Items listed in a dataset
------

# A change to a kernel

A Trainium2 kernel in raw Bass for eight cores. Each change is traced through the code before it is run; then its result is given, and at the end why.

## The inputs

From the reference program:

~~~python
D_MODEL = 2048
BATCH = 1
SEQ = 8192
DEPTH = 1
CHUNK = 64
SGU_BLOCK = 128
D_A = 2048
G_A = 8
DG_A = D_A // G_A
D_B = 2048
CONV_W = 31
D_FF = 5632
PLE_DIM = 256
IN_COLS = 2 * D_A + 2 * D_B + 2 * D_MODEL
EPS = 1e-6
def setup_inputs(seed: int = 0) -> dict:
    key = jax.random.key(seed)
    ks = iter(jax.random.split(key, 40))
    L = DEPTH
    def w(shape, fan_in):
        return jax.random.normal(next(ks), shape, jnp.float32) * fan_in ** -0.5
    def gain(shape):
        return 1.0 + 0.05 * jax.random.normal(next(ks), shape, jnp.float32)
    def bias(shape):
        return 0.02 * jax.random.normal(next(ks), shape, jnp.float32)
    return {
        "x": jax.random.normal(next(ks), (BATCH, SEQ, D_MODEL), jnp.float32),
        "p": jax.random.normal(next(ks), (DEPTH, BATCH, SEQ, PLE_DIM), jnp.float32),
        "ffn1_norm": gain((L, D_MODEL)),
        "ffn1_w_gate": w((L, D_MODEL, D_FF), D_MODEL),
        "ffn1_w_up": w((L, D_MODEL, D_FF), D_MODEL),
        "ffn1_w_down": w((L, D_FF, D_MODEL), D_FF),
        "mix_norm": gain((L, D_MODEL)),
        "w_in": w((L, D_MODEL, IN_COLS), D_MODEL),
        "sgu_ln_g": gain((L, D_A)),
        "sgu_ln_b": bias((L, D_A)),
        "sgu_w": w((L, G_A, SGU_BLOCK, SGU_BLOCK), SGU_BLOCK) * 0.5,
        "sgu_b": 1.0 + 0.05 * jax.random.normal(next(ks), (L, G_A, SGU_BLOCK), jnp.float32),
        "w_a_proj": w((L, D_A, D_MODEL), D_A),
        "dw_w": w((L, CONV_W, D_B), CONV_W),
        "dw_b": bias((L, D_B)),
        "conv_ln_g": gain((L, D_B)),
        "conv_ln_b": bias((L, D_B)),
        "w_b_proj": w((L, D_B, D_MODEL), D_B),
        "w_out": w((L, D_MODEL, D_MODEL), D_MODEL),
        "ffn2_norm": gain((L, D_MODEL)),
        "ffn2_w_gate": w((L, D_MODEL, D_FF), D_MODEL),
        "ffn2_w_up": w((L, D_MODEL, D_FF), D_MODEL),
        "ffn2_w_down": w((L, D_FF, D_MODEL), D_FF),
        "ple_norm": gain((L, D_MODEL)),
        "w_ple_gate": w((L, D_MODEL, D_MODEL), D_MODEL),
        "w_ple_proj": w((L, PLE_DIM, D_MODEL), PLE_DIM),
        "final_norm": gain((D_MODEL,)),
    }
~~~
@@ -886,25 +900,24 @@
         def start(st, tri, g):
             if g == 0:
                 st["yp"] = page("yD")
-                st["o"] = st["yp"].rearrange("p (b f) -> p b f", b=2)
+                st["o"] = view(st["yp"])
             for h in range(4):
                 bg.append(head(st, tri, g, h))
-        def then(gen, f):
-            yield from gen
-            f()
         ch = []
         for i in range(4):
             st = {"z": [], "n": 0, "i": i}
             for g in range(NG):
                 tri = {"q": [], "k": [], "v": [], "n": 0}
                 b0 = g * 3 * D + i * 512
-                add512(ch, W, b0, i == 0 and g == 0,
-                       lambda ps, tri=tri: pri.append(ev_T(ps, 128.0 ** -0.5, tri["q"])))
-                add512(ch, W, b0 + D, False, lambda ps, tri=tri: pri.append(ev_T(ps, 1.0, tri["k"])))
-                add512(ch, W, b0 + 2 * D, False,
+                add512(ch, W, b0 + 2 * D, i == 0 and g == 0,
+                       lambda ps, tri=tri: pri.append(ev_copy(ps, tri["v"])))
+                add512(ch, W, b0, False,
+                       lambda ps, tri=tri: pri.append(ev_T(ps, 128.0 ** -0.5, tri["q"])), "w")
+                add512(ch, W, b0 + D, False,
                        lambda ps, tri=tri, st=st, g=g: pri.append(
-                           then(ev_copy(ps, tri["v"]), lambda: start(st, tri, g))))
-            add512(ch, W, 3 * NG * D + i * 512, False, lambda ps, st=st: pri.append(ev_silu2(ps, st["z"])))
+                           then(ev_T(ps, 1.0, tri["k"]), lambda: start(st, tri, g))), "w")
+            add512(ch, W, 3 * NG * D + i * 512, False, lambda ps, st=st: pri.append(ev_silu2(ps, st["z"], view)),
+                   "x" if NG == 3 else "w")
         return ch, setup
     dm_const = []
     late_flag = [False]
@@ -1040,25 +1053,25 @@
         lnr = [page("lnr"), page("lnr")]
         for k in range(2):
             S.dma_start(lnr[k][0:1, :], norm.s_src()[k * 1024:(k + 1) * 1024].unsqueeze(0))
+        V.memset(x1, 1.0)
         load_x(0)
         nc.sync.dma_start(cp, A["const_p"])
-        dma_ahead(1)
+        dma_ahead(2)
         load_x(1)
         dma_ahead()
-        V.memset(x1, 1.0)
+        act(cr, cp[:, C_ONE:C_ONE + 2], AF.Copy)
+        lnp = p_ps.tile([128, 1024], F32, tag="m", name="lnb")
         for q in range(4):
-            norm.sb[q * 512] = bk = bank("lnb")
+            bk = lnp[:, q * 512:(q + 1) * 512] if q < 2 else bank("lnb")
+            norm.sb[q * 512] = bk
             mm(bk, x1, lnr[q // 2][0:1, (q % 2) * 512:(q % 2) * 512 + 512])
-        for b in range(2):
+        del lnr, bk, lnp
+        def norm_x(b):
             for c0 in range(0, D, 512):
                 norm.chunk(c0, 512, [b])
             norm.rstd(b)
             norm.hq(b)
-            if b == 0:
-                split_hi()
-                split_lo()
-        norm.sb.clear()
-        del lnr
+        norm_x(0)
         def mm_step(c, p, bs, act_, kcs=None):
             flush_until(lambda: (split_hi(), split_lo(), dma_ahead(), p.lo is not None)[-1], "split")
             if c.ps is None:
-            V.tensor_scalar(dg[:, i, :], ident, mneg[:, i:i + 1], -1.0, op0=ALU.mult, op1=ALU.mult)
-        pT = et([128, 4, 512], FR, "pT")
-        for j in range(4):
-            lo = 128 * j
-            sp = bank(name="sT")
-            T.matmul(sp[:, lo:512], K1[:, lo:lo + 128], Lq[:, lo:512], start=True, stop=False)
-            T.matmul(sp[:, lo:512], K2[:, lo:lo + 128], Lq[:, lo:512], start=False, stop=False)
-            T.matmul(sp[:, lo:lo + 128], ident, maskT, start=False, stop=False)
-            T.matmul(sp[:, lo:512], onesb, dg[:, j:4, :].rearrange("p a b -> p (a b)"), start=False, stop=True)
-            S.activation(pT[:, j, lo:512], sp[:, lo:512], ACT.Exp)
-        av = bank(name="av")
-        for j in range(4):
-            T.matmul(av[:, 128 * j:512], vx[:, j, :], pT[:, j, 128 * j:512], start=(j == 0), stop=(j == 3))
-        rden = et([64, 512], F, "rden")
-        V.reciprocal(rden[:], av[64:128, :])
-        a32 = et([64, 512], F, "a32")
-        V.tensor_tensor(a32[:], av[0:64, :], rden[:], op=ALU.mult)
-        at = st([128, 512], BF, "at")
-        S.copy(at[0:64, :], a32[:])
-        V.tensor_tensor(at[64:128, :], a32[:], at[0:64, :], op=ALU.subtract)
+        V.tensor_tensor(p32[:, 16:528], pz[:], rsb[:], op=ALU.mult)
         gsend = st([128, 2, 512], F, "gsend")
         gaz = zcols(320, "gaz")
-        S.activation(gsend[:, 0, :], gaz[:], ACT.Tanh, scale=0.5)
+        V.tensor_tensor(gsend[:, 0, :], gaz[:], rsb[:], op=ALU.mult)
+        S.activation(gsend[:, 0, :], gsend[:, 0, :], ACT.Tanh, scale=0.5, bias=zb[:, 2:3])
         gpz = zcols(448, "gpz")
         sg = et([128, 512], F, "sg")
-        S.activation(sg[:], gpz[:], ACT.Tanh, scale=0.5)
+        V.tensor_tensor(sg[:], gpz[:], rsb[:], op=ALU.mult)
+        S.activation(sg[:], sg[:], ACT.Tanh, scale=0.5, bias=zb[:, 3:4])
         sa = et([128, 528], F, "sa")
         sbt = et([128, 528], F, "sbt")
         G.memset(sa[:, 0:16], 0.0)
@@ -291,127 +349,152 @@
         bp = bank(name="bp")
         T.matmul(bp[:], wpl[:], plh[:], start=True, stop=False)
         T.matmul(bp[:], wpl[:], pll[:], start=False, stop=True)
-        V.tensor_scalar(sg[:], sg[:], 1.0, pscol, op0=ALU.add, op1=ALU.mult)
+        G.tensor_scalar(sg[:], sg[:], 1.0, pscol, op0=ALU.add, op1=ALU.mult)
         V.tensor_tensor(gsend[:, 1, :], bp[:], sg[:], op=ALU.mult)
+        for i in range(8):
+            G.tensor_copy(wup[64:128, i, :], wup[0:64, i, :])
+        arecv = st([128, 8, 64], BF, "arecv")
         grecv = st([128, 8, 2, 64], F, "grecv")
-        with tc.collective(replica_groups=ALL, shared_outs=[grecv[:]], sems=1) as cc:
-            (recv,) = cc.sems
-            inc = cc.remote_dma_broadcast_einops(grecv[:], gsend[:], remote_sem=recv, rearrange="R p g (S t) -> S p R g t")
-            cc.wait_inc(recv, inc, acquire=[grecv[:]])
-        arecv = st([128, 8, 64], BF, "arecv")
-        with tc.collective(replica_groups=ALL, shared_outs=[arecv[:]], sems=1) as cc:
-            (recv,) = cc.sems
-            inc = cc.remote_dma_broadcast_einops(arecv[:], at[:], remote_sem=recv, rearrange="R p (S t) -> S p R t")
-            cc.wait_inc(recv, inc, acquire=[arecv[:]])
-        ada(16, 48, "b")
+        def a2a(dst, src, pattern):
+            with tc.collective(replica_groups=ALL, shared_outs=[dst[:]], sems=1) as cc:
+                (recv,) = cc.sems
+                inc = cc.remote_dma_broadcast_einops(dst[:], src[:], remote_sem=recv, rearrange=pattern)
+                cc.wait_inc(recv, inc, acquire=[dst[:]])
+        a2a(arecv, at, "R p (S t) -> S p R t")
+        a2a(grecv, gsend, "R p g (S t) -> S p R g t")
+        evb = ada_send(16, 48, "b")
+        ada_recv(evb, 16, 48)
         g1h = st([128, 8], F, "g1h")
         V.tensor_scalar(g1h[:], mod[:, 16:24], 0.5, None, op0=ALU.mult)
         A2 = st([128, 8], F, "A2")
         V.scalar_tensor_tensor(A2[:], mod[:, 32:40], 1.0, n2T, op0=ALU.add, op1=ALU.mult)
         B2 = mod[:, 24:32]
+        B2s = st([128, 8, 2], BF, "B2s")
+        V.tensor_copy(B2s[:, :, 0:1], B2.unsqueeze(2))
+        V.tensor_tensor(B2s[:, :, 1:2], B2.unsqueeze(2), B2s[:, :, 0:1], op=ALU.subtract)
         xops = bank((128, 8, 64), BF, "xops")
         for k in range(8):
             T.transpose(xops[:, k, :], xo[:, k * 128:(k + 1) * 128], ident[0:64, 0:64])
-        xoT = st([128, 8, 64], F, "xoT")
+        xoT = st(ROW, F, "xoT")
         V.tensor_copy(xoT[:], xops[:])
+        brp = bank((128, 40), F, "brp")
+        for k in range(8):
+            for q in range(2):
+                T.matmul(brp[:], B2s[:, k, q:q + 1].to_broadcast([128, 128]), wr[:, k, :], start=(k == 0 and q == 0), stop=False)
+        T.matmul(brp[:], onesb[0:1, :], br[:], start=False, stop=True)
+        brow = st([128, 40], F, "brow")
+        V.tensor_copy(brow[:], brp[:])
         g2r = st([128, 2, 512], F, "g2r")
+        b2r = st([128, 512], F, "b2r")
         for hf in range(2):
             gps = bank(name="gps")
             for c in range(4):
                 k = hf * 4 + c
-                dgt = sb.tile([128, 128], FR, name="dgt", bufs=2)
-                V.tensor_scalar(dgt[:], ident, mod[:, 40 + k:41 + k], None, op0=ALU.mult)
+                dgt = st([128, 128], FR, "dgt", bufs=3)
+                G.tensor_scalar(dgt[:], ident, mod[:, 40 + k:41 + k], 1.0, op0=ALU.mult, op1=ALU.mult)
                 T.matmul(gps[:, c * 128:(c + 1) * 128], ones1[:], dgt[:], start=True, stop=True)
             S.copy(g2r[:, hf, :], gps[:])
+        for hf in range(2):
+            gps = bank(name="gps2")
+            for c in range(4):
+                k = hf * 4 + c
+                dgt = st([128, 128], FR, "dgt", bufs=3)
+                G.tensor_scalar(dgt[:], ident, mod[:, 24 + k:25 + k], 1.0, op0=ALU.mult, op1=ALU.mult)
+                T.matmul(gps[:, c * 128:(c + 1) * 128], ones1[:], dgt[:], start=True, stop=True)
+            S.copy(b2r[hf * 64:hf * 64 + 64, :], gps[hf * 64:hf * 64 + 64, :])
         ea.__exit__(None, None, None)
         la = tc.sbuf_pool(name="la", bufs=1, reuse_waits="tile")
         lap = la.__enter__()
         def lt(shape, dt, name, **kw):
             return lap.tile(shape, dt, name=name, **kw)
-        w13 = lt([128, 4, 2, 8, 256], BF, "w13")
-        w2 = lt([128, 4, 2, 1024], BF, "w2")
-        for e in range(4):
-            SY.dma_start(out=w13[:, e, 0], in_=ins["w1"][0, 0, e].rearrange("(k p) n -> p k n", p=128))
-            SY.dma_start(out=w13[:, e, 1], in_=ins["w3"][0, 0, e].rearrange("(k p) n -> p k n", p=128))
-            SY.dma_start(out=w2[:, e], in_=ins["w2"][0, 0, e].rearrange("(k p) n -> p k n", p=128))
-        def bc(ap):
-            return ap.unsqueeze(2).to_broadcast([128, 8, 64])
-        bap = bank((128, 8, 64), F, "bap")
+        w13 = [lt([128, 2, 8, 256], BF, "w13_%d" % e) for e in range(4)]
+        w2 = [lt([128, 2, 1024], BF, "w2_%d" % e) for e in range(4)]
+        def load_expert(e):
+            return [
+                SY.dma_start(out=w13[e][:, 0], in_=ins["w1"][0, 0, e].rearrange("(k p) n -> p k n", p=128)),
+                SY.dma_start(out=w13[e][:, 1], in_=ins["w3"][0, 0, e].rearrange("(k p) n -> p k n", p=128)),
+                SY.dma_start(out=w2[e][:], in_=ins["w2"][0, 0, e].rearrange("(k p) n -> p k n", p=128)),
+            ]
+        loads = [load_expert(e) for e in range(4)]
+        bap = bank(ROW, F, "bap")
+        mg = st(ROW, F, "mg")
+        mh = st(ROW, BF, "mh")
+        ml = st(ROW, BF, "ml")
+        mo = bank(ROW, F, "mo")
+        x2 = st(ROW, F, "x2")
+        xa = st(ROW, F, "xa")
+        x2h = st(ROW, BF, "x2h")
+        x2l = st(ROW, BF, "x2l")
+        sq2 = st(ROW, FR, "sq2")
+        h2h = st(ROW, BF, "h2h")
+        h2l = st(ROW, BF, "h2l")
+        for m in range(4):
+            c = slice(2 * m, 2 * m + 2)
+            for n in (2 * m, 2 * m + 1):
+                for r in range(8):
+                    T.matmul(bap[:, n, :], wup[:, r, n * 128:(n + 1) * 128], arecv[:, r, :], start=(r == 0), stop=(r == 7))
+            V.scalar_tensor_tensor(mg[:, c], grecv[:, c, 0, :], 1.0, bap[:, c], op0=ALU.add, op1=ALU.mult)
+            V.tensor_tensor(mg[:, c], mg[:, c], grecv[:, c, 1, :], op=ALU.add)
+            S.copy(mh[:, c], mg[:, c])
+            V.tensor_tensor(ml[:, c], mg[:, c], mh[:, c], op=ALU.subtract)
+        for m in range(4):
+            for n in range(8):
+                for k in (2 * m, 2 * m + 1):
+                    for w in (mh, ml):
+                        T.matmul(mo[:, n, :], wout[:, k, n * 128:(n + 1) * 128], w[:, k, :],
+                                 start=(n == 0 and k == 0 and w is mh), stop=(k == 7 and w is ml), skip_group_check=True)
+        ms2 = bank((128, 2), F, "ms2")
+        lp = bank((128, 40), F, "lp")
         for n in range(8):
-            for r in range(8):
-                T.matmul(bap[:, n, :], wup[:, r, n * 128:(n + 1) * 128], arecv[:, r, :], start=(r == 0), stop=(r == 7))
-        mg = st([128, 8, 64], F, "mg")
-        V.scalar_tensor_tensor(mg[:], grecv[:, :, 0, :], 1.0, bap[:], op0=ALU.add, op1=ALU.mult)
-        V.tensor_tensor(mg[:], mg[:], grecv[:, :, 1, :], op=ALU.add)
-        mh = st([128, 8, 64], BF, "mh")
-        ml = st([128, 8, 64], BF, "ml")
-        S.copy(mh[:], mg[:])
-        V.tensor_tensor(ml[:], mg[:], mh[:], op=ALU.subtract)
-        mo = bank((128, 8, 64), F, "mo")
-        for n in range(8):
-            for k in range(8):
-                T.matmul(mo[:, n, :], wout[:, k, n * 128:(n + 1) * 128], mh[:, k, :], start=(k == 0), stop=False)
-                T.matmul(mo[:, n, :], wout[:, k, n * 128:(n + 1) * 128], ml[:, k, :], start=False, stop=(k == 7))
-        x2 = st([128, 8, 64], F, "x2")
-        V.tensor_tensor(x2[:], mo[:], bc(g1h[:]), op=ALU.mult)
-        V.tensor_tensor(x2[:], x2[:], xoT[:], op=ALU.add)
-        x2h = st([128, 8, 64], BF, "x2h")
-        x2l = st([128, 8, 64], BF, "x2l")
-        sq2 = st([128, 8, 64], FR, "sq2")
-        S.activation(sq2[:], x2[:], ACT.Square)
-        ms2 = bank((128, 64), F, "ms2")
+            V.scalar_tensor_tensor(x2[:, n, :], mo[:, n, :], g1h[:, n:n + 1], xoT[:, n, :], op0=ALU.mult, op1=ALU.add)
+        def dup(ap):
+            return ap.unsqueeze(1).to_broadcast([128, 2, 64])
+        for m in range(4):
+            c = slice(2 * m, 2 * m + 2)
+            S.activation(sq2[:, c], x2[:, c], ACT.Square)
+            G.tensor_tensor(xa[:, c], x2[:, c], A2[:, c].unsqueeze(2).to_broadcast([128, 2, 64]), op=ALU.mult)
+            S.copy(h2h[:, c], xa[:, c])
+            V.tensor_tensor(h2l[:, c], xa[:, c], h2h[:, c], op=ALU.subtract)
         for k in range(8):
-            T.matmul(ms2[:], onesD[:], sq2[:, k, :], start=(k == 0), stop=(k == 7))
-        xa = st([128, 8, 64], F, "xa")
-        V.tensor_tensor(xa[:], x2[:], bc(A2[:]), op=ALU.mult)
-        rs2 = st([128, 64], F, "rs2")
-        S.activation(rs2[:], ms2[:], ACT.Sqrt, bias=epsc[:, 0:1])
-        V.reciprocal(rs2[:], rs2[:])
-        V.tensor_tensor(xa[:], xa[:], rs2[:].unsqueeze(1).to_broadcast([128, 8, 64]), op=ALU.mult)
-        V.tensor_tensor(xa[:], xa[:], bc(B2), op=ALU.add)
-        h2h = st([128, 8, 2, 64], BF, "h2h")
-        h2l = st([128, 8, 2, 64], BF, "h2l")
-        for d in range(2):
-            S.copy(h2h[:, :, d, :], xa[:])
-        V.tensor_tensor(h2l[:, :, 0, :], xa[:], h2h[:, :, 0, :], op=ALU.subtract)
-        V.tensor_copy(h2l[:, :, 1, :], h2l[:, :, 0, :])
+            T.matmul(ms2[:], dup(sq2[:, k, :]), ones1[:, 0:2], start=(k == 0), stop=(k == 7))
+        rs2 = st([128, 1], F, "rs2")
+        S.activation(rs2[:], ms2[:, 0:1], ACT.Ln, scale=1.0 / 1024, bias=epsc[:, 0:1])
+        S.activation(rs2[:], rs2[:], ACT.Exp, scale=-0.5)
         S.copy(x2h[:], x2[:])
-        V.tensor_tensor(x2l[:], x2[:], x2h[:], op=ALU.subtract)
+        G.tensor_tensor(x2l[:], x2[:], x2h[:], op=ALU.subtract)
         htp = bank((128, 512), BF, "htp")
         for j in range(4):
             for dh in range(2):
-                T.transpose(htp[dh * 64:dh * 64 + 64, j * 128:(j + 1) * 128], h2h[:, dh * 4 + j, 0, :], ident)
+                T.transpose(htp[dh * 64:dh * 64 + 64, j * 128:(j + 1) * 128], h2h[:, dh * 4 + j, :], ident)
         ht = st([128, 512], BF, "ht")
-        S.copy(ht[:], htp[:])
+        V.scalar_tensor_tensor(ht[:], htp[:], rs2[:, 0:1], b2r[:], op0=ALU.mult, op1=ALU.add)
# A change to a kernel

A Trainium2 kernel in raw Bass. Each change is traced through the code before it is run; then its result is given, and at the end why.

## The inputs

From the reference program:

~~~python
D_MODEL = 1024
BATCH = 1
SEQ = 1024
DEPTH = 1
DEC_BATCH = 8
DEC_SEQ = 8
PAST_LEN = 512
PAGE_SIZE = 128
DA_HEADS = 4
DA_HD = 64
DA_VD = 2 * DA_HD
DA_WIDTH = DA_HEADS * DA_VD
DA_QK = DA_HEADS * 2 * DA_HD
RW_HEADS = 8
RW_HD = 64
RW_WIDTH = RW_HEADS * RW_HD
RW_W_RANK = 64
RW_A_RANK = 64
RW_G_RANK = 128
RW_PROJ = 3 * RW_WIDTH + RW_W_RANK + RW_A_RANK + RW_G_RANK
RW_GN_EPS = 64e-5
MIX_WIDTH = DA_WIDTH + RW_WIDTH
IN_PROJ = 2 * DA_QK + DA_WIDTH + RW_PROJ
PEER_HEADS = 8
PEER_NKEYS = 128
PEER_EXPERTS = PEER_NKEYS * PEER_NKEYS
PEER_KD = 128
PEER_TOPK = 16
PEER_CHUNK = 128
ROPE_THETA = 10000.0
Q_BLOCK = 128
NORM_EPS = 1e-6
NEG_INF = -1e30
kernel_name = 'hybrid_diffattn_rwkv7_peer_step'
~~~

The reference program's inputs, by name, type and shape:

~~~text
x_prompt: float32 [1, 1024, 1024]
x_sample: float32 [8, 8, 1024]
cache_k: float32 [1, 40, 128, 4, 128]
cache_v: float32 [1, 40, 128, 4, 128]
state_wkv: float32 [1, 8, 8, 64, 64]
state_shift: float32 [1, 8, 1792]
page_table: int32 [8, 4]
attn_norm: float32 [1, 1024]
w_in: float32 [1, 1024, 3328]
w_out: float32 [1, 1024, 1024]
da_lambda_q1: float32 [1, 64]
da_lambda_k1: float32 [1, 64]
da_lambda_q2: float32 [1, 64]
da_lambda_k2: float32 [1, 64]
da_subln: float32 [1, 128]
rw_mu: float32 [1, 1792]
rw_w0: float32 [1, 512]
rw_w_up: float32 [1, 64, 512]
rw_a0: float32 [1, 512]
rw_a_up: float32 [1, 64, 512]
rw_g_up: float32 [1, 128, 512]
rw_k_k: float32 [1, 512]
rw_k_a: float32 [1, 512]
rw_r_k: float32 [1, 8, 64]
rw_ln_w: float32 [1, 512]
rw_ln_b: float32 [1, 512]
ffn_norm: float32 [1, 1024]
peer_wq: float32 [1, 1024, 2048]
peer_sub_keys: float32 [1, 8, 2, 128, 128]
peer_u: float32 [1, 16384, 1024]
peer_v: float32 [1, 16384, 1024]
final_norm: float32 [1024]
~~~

------

What is expected — Copy each line above that contains the word "bufs".

Response area —
-                dgt = sb.tile([128, 128], FR, name="dgt", bufs=2)
+                dgt = st([128, 128], FR, "dgt", bufs=3)
+                dgt = st([128, 128], FR, "dgt", bufs=3)
         la = tc.sbuf_pool(name="la", bufs=1, reuse_waits="tile")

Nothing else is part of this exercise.